- Try it -
Your task is to copy every line of the records below that contains "inputs".

Extracted records: Begin

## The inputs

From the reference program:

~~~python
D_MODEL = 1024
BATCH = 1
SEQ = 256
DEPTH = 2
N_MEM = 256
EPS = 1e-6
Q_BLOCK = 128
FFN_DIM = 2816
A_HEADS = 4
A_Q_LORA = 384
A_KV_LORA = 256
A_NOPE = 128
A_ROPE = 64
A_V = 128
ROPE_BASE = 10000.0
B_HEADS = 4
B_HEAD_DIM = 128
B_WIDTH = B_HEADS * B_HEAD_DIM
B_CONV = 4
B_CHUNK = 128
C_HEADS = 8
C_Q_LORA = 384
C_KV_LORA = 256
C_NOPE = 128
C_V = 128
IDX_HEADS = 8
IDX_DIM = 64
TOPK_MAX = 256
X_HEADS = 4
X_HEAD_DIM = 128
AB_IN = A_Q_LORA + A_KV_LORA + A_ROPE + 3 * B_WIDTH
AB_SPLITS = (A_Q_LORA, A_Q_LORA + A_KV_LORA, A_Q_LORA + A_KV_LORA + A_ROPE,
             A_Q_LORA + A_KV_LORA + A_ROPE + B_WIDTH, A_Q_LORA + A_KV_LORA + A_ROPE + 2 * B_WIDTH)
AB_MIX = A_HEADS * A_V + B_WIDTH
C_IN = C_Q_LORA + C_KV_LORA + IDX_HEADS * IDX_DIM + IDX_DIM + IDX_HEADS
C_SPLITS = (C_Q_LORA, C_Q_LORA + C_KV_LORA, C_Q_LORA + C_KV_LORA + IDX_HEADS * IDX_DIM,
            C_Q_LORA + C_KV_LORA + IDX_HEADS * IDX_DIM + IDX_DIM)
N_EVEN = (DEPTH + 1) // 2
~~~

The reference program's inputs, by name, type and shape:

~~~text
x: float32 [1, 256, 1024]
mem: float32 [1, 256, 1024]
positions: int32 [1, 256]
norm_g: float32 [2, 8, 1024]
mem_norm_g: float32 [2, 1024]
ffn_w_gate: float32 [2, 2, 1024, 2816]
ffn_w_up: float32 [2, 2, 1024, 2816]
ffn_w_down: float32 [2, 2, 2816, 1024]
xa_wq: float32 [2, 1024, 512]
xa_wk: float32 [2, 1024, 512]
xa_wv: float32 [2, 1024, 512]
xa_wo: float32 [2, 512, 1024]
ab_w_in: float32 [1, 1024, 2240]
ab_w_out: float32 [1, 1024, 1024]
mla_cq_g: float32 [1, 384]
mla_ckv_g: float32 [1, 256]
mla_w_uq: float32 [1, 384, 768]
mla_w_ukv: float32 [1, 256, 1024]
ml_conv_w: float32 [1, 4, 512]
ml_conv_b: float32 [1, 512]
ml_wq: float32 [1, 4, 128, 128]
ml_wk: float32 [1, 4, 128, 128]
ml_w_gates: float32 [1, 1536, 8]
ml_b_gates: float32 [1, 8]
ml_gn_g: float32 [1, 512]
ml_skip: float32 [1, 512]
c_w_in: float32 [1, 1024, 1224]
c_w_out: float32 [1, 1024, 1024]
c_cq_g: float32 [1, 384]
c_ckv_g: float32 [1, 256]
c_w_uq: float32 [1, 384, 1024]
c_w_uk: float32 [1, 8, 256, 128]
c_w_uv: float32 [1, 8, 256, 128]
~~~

Extracted records: End

- Problem solution -
## The inputs
The reference program's inputs, by name, type and shape:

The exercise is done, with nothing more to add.